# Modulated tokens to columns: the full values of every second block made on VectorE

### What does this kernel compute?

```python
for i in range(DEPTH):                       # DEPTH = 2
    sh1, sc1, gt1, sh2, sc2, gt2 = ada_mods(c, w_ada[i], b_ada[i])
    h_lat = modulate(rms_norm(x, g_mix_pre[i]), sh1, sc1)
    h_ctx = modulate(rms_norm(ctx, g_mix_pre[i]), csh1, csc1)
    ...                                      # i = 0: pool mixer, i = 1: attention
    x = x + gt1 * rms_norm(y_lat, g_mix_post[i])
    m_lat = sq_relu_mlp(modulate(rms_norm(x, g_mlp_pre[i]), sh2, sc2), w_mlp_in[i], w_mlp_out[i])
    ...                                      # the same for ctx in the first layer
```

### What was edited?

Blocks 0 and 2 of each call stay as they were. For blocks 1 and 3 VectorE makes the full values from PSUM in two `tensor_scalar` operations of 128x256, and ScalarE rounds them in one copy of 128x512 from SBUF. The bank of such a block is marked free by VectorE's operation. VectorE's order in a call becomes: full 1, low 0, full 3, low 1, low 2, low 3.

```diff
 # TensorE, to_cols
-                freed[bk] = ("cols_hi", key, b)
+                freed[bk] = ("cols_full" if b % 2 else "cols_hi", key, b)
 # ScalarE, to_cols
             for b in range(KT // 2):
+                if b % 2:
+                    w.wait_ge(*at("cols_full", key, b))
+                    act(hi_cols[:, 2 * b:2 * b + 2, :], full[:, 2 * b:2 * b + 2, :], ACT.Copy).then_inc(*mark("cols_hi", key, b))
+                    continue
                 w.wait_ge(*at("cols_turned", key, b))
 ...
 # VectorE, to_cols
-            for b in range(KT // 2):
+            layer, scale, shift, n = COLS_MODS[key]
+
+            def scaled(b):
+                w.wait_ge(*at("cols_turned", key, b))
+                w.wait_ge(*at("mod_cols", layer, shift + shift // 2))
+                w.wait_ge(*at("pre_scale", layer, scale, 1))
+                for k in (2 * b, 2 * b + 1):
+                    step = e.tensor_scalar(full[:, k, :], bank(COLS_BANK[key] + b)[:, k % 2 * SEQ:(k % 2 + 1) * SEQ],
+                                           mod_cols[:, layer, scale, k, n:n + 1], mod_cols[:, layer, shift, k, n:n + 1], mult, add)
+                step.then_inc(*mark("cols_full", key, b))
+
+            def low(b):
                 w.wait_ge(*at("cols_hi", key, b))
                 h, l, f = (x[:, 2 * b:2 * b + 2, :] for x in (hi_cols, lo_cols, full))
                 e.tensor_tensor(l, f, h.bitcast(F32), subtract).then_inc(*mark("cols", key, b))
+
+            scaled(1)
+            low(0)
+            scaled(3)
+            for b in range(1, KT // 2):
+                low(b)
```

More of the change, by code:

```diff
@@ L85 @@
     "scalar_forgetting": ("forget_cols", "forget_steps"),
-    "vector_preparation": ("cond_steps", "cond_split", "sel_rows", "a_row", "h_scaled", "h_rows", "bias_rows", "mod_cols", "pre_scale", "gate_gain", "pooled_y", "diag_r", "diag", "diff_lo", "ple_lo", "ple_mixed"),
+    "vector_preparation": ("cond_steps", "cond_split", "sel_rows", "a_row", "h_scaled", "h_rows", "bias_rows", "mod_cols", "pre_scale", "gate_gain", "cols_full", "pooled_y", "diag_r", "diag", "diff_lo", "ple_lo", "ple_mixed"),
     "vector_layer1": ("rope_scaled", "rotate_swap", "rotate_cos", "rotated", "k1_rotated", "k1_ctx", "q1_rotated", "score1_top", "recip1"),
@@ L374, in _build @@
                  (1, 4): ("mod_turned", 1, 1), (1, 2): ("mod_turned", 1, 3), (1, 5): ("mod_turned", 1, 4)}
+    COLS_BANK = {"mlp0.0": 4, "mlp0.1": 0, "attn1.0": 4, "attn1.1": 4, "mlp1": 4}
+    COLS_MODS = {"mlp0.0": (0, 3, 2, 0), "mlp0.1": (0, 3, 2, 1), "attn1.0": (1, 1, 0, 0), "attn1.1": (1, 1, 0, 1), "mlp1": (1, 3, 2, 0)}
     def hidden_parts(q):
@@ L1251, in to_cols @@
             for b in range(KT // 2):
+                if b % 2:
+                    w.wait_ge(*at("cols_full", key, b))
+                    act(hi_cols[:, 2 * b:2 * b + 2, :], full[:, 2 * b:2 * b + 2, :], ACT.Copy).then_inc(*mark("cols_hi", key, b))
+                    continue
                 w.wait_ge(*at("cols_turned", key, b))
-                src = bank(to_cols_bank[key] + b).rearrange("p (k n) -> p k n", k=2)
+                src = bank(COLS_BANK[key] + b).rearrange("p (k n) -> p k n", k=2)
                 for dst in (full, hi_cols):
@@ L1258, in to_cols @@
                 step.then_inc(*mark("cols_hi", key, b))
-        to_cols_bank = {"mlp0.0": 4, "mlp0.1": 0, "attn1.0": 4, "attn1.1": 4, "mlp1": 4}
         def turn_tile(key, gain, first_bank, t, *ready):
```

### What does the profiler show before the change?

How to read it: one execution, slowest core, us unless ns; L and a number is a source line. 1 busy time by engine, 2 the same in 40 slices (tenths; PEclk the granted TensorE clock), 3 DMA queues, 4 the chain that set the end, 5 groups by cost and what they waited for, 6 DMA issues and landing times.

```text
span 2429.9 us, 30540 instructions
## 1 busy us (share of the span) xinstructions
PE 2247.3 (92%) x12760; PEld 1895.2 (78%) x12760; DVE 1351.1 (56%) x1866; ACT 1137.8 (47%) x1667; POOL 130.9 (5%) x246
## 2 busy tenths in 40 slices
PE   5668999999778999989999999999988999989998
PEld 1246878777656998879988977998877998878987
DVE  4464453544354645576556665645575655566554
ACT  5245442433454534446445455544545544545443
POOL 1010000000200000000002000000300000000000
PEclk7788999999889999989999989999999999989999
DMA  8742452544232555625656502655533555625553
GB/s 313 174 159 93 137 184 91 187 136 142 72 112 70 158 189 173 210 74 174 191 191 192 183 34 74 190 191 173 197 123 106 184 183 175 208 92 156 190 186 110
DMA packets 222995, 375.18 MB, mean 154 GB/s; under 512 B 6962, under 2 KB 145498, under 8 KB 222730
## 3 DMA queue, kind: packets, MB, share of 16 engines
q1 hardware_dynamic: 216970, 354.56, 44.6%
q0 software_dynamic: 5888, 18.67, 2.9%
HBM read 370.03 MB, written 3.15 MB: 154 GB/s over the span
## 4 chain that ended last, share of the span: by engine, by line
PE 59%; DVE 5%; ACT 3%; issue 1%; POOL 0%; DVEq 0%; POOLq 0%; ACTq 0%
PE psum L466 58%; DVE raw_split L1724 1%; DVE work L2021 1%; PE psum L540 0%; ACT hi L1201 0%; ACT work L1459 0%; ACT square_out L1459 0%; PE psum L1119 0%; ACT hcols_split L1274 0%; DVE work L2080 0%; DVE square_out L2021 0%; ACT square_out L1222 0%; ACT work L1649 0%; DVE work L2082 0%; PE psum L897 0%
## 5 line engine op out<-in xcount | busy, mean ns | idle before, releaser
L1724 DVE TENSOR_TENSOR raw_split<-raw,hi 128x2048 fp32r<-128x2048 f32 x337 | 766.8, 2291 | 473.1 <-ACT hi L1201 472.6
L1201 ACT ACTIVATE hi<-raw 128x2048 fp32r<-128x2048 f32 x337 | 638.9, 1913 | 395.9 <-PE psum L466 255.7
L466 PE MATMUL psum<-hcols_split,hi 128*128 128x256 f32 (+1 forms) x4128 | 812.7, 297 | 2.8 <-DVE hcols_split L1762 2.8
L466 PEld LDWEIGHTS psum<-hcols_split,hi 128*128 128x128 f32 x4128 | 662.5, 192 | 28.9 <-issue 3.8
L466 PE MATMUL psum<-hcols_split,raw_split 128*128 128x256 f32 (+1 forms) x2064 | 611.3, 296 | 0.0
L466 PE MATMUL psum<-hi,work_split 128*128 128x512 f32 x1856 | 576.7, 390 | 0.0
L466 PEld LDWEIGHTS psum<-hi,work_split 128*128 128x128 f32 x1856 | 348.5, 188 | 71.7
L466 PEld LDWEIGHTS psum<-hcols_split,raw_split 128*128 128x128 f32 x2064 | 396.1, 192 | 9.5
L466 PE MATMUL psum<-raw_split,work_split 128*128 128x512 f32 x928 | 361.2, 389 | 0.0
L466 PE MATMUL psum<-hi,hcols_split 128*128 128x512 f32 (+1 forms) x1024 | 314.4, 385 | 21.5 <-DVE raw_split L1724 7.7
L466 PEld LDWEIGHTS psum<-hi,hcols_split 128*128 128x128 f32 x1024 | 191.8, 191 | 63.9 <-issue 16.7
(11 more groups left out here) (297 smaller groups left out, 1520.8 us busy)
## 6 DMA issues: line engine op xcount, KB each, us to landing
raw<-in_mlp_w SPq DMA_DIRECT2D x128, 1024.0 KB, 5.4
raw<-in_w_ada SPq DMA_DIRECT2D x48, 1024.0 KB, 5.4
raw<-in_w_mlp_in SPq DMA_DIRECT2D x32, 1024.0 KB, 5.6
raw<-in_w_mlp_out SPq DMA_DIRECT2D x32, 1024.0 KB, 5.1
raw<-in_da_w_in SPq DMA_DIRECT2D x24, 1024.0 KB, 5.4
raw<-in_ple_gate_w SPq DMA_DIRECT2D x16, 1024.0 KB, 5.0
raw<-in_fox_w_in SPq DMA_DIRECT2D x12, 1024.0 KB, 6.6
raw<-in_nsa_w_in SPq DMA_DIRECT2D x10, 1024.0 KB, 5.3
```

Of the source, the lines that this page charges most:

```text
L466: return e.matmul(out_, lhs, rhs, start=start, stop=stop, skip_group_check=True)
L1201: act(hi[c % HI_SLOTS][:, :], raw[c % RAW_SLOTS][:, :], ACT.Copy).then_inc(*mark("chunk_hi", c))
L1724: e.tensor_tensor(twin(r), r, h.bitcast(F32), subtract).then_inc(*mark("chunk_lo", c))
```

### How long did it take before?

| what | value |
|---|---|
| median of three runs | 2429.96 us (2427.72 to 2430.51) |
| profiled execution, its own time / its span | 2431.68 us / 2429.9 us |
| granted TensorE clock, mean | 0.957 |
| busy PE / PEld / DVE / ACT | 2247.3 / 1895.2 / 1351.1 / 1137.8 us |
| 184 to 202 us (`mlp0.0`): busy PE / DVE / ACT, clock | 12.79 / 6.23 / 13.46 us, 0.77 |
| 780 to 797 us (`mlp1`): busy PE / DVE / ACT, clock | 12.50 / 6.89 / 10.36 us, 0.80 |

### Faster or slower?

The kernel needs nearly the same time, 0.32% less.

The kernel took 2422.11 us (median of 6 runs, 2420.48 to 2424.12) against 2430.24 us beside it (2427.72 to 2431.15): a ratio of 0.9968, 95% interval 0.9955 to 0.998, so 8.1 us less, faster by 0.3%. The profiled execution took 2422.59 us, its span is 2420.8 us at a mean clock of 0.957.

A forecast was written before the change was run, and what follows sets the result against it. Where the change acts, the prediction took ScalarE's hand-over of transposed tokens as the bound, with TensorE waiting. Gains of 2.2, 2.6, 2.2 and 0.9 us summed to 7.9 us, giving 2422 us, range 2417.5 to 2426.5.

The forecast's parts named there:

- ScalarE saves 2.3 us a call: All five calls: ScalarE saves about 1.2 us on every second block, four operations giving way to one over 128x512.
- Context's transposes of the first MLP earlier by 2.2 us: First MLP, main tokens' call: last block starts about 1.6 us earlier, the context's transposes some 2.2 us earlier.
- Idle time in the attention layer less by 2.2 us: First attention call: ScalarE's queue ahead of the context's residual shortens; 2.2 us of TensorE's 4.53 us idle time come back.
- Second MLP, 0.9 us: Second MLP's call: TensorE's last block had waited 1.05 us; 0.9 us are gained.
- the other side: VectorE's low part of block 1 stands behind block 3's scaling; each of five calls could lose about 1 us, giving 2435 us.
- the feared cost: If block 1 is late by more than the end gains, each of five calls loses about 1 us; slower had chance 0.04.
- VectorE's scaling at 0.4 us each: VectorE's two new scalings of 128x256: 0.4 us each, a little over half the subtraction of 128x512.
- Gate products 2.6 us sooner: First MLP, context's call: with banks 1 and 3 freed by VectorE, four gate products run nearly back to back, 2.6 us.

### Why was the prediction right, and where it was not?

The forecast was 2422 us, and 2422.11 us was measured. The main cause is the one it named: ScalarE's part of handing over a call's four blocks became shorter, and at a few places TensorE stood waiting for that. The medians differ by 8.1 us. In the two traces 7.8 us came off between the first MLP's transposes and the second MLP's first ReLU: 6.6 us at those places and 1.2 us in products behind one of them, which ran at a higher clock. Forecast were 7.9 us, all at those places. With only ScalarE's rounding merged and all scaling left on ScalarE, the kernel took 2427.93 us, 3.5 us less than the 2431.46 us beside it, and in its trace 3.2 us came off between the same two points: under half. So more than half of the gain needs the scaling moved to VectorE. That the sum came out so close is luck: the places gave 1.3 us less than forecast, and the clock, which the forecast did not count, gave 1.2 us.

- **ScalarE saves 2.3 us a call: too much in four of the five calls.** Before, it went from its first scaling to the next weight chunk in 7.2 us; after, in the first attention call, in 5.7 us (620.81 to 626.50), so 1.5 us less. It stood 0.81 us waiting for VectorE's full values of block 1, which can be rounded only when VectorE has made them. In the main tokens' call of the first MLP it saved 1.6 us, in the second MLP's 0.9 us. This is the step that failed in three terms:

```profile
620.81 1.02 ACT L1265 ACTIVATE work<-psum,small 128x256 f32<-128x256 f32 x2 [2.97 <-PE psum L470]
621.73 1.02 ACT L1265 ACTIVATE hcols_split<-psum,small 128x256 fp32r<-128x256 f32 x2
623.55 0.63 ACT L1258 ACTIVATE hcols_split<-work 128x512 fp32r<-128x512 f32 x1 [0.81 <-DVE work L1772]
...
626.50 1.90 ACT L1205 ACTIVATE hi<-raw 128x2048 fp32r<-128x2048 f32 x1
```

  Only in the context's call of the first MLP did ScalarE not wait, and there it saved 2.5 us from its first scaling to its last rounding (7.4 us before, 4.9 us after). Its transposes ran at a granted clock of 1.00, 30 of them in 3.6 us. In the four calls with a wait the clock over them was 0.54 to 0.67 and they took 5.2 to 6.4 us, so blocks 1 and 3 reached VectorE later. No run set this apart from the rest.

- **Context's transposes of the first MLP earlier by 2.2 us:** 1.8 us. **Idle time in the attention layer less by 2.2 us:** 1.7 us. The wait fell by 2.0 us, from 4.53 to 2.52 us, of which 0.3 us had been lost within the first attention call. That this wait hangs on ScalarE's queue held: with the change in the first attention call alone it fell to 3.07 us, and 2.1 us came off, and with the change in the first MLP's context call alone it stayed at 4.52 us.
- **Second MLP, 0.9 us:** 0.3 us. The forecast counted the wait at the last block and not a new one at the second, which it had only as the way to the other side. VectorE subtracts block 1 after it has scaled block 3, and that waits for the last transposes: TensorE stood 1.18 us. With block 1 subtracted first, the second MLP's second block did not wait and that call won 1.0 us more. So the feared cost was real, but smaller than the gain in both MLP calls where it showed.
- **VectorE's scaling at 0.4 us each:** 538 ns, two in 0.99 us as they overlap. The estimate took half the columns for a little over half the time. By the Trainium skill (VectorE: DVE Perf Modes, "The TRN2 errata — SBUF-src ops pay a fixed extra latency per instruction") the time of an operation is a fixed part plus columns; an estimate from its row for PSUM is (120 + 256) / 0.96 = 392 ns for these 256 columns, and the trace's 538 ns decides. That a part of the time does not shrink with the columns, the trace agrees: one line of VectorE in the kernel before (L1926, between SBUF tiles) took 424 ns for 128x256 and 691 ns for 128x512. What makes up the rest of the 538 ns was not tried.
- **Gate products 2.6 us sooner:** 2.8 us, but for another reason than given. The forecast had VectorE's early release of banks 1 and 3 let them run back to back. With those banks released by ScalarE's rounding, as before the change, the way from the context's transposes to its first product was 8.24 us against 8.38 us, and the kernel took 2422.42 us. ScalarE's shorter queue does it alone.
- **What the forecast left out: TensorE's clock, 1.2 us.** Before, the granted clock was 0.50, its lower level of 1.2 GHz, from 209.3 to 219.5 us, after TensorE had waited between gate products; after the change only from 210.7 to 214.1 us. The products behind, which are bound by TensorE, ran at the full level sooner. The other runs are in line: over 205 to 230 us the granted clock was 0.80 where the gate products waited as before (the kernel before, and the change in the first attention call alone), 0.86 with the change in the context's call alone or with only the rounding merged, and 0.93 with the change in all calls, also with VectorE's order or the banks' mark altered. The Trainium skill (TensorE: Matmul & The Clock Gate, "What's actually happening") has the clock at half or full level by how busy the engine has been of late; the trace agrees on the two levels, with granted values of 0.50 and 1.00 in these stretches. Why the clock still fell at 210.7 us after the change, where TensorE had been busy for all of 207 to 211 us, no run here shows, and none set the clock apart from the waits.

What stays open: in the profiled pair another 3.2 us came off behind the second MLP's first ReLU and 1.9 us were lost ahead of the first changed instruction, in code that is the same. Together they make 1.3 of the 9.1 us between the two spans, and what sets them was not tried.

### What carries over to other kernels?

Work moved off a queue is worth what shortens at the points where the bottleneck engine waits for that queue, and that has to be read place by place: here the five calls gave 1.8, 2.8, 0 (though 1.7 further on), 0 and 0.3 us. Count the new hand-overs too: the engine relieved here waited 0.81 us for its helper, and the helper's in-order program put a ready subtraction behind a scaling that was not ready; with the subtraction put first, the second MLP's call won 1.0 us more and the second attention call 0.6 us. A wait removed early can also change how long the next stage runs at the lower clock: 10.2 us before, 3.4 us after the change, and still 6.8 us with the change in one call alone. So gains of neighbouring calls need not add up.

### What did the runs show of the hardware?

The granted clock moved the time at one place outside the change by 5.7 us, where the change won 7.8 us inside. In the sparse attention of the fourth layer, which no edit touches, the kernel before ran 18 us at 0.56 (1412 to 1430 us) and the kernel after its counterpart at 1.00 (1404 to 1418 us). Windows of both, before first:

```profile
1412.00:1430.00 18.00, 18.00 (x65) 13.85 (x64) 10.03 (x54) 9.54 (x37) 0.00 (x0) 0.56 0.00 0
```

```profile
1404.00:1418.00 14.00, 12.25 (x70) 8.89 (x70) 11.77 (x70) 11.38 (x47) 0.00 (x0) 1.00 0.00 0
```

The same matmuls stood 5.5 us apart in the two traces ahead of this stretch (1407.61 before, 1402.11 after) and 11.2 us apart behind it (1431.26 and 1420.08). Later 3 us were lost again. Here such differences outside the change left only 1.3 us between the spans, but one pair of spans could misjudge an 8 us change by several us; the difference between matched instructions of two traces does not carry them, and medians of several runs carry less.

**Work to complete:** Whenever a line of the data includes the word "chain", show that line in full.

**Completed exercise:**
How to read it: one execution, slowest core, us unless ns; L and a number is a source line. 1 busy time by engine, 2 the same in 40 slices (tenths; PEclk the granted TensorE clock), 3 DMA queues, 4 the chain that set the end, 5 groups by cost and what they waited for, 6 DMA issues and landing times.
## 4 chain that ended last, share of the span: by engine, by line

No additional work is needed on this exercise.